AIM OF THE EXERCISE: Give only the number of lines below that contain the word "bhqk".

DATA SUPPLIED:
————
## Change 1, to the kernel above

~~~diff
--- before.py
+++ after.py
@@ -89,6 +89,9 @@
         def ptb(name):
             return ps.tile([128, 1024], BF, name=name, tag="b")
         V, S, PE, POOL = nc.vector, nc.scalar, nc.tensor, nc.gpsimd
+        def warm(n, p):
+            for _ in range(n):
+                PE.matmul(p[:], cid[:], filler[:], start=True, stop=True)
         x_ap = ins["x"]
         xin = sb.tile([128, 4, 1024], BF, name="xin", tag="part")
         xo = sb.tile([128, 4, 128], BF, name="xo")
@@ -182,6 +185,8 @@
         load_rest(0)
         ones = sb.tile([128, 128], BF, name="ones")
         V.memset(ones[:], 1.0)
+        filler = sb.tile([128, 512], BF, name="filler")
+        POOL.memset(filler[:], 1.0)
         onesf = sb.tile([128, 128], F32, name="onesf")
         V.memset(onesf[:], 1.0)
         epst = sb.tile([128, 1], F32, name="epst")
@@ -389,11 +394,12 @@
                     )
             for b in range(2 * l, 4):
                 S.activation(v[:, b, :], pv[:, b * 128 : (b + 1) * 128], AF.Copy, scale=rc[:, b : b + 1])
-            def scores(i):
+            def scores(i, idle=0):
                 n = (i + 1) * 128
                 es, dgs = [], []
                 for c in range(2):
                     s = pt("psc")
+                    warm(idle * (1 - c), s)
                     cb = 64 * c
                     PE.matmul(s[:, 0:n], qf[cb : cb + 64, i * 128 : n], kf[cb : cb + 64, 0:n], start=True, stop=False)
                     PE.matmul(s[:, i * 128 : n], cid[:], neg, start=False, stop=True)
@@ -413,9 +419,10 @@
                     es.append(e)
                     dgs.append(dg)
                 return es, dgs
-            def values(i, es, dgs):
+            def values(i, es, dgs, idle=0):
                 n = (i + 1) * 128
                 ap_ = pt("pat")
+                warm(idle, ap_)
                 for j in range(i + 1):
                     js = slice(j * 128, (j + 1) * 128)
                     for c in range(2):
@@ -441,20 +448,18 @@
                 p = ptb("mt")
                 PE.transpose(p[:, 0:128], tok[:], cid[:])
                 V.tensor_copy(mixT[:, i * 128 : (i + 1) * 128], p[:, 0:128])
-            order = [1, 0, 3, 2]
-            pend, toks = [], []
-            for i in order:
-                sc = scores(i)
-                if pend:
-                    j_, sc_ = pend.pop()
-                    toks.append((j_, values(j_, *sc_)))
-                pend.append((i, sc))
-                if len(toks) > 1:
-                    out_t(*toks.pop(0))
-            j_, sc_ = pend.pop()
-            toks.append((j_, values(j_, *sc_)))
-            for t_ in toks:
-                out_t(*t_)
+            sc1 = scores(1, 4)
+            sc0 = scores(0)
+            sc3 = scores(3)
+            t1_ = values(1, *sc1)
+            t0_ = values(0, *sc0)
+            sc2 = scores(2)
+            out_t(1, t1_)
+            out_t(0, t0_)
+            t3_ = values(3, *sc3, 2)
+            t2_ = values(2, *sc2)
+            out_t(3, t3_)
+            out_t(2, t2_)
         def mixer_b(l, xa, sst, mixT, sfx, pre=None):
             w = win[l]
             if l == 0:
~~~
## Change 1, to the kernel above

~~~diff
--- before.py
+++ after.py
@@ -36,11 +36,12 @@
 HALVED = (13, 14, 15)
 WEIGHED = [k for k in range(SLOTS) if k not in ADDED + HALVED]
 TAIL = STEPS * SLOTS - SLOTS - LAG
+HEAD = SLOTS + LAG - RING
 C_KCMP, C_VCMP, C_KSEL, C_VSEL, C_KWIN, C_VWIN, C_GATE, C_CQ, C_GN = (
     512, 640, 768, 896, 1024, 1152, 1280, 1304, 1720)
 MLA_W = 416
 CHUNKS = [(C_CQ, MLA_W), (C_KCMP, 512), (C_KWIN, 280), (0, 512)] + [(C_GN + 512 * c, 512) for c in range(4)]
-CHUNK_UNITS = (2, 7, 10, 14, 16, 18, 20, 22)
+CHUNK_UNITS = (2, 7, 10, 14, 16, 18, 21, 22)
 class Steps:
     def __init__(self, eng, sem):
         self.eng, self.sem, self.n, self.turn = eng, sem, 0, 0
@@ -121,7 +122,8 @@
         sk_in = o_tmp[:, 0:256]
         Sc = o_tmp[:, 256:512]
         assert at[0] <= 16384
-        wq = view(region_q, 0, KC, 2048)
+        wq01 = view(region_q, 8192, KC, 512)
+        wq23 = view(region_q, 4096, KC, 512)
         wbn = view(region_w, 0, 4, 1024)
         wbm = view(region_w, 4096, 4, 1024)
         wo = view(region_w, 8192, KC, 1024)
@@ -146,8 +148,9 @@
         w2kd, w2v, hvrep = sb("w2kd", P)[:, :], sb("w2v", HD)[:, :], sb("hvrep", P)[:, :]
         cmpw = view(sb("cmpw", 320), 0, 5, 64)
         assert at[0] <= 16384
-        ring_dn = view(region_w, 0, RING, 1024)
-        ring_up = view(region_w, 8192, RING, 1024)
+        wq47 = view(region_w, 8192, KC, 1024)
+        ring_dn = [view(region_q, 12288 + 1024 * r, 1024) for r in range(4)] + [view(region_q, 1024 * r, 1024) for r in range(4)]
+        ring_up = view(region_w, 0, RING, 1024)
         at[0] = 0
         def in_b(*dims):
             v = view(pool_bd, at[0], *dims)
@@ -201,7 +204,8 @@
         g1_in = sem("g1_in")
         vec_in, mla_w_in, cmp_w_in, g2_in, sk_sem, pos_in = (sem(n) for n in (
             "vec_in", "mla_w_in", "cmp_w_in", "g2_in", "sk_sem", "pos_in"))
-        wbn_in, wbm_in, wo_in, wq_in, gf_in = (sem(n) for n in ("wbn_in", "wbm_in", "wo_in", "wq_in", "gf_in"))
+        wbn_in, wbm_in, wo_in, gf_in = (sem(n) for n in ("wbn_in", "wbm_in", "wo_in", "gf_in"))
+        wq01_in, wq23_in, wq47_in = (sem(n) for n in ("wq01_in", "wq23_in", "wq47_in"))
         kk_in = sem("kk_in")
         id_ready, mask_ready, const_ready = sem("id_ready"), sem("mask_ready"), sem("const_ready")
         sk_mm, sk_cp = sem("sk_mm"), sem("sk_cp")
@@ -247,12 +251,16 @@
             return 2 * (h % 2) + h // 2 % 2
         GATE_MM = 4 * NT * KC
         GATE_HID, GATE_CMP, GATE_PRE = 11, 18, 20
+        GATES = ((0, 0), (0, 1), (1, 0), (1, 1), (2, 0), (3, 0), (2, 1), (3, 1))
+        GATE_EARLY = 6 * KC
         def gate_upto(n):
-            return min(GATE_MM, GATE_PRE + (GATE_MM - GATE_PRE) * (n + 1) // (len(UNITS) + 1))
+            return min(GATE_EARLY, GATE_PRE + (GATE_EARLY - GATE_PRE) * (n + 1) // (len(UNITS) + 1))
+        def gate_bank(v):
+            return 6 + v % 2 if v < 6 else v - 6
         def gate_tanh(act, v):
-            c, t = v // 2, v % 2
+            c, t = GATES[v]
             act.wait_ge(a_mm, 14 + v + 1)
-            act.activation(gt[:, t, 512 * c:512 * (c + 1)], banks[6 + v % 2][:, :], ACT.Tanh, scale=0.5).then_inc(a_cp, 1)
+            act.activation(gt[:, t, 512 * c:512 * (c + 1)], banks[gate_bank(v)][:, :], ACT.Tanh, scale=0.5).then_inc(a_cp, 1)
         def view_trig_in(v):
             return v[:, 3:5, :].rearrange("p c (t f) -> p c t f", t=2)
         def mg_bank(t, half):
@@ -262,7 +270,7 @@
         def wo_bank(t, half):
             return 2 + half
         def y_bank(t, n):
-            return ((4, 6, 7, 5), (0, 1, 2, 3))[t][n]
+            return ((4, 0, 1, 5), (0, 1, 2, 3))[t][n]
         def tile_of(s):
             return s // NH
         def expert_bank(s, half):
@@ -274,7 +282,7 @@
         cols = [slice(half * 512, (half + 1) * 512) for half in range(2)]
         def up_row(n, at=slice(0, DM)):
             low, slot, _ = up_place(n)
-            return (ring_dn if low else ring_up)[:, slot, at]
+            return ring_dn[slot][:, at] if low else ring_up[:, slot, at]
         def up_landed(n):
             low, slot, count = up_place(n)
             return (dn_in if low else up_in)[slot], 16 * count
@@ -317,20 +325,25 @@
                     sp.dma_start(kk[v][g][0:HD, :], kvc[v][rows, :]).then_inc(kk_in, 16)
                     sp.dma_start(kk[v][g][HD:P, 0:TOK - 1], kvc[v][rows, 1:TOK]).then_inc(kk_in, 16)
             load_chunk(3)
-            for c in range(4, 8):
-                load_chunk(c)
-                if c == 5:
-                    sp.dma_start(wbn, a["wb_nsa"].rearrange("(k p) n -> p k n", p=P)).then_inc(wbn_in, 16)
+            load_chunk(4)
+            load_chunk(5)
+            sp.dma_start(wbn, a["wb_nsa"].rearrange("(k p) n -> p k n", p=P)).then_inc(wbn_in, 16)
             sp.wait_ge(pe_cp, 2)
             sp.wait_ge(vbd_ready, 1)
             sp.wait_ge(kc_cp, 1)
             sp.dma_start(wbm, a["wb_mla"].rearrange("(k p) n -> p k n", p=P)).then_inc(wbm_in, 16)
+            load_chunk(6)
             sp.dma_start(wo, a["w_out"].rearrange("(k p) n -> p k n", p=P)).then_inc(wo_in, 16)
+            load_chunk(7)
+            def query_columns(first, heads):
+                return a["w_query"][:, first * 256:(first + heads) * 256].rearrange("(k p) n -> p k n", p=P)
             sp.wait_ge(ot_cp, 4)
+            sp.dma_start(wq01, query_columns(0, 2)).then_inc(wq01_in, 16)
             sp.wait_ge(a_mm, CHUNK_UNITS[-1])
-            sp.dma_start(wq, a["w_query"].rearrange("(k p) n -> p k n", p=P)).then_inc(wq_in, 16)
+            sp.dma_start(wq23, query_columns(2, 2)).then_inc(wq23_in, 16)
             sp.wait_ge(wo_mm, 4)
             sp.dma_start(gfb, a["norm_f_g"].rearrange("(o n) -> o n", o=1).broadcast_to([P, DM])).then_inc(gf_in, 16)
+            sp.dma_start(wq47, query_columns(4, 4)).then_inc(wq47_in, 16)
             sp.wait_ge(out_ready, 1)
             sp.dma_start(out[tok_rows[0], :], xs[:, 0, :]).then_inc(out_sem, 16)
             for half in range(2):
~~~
————
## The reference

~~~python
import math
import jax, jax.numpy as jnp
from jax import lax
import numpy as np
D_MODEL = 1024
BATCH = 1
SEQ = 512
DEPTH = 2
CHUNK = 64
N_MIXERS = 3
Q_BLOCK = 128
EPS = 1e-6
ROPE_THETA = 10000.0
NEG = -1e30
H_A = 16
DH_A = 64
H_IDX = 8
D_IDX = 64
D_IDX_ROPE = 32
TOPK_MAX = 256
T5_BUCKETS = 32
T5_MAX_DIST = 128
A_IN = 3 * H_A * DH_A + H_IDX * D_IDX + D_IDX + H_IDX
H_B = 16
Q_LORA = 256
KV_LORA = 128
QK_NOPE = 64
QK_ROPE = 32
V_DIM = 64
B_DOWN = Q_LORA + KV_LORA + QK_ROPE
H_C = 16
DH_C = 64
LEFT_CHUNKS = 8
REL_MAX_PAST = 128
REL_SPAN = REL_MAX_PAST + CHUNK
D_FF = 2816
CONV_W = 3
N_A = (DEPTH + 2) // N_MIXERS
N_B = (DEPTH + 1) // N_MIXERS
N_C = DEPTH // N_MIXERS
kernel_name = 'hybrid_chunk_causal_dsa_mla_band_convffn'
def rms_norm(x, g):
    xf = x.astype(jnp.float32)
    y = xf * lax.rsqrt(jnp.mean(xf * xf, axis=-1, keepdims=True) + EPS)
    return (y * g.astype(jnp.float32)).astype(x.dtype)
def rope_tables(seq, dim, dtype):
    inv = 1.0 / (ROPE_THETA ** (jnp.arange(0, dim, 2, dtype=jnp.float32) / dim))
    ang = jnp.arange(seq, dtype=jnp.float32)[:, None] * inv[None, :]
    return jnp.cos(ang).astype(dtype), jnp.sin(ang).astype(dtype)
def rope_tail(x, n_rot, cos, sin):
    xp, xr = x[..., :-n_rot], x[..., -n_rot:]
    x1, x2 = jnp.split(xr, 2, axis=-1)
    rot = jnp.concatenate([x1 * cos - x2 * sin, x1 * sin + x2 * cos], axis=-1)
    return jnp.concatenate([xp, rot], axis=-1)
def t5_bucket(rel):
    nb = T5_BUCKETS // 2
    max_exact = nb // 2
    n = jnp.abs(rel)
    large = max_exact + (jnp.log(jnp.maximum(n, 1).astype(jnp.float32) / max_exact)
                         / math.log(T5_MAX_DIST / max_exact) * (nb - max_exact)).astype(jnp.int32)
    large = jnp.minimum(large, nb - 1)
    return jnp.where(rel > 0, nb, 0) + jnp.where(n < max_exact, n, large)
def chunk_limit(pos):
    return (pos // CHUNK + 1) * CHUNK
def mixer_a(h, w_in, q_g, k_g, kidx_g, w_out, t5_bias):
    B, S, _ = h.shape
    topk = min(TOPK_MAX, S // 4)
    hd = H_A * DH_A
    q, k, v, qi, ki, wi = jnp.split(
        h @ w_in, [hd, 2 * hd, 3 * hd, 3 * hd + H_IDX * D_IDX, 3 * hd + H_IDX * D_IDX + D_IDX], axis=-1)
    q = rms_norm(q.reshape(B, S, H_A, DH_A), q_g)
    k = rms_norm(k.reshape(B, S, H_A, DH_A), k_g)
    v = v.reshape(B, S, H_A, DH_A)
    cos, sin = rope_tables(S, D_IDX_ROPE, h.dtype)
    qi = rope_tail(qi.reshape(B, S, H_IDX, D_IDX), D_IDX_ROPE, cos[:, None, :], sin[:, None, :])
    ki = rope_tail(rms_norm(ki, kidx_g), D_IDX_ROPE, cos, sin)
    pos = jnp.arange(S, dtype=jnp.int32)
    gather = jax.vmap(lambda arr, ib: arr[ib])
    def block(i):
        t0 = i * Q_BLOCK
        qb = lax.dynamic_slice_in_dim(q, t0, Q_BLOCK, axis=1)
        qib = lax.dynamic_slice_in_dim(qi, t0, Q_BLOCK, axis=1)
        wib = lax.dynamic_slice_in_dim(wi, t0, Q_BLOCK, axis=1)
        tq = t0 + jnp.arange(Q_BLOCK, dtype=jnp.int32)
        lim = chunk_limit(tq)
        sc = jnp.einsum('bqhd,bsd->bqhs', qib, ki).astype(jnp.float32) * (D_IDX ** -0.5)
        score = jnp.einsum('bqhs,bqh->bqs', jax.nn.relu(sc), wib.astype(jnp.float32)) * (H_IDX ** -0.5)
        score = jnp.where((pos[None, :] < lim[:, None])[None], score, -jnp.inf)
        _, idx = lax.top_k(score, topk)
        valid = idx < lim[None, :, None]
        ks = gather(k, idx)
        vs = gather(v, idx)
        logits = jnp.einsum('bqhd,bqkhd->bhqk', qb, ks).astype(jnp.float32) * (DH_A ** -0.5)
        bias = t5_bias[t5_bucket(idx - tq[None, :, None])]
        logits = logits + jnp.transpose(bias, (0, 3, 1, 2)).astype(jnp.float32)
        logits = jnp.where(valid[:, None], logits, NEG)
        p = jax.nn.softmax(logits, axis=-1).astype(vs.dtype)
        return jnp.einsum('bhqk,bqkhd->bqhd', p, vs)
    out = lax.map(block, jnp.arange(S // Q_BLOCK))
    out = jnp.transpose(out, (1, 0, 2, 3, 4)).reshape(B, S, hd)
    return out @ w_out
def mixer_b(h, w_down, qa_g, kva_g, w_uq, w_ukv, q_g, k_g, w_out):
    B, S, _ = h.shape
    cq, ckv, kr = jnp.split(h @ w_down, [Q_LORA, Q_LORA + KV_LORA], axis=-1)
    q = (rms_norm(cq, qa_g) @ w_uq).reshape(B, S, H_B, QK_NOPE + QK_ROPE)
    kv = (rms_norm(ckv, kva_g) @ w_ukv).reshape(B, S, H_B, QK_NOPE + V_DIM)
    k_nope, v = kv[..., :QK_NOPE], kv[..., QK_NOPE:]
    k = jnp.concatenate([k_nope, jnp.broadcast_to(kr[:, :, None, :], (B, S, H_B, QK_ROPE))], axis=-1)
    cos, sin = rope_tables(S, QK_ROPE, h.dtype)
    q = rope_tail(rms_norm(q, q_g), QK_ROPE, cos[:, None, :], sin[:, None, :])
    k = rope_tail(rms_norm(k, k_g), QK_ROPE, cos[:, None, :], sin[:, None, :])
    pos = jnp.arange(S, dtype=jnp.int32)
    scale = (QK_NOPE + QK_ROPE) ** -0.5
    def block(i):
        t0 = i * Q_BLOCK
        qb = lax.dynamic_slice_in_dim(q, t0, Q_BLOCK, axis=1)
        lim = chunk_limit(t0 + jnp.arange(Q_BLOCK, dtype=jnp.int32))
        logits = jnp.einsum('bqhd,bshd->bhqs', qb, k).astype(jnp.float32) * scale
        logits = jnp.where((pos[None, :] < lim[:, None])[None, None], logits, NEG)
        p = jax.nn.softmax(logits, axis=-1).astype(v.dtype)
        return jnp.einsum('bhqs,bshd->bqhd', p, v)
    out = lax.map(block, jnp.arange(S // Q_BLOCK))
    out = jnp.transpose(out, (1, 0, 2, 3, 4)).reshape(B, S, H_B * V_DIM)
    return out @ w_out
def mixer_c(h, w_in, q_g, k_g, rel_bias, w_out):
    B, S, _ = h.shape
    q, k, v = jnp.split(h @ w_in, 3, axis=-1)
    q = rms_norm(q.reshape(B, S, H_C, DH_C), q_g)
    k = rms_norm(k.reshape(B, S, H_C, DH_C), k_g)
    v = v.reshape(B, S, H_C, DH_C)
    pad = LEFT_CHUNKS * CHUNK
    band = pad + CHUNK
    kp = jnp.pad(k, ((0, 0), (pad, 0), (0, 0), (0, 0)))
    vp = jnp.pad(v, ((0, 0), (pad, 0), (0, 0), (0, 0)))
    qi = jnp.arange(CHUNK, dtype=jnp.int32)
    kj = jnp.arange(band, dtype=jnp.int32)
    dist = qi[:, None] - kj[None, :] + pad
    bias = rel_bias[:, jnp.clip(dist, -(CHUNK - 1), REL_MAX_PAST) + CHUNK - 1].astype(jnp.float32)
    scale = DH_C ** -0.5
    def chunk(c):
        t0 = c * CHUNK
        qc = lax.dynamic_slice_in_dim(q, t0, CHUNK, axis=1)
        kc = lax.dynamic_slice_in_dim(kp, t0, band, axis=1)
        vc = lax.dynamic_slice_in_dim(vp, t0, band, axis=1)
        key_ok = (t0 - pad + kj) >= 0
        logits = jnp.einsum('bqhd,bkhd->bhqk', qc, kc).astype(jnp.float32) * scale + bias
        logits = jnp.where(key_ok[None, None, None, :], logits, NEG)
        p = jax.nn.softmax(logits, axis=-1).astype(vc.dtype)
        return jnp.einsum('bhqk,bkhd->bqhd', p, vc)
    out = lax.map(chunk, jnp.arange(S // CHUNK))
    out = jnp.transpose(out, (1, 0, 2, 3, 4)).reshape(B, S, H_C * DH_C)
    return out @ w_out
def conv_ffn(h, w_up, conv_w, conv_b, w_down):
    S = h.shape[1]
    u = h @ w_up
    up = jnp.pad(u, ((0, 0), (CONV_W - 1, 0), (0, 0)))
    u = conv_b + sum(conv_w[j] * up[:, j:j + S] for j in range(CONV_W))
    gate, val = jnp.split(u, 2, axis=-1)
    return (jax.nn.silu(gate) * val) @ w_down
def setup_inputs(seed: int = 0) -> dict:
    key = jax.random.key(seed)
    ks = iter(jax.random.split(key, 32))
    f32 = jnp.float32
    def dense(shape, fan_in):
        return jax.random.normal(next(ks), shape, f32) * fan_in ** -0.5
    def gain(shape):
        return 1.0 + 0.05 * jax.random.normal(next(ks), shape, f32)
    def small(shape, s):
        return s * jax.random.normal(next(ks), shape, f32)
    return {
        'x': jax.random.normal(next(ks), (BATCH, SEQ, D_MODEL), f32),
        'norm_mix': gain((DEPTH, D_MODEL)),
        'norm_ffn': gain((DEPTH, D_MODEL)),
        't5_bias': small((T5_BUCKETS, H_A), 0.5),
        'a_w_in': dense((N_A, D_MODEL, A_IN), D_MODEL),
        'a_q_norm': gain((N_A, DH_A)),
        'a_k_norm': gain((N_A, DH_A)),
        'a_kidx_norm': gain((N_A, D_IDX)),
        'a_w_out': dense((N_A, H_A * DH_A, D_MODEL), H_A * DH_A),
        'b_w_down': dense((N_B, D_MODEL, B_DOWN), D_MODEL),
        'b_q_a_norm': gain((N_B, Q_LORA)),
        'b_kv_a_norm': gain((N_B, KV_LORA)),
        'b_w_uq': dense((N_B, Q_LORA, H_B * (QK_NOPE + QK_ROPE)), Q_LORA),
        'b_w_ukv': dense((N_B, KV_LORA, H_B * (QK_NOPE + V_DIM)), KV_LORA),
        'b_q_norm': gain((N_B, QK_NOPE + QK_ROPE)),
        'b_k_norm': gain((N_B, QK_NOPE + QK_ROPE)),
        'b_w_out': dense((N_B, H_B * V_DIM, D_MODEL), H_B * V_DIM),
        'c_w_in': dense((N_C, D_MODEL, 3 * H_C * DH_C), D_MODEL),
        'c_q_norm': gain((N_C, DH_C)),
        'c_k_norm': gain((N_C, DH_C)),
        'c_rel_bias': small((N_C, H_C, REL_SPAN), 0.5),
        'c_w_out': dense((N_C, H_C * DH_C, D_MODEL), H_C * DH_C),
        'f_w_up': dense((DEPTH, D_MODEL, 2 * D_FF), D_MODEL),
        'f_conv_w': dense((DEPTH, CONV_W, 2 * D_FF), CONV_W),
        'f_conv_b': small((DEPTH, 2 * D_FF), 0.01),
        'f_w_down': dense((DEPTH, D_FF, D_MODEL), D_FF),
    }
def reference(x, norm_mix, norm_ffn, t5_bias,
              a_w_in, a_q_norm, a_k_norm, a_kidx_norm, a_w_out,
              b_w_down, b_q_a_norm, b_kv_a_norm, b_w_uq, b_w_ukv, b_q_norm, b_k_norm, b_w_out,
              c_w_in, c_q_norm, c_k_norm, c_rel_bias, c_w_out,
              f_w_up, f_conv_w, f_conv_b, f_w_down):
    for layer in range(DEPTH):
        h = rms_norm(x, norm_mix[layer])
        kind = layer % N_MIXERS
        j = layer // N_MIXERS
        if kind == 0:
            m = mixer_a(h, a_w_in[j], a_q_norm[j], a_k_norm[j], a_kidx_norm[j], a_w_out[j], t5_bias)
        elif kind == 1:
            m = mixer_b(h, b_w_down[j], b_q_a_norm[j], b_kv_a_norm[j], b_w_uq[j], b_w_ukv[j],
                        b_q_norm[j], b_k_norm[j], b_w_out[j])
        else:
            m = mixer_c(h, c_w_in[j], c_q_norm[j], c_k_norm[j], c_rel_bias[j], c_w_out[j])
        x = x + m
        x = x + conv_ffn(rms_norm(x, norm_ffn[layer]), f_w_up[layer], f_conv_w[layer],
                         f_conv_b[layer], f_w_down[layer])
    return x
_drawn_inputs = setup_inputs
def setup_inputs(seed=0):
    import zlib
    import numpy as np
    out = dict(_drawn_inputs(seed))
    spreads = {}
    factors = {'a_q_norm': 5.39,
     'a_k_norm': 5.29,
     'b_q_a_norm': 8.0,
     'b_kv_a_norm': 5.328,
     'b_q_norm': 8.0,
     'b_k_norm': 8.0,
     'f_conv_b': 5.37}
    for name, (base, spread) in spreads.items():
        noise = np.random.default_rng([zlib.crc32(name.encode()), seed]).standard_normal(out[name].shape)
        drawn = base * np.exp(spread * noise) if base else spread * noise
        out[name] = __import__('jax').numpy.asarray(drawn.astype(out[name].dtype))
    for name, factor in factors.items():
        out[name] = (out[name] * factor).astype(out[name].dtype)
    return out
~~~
————
RESPONSE AREA: 4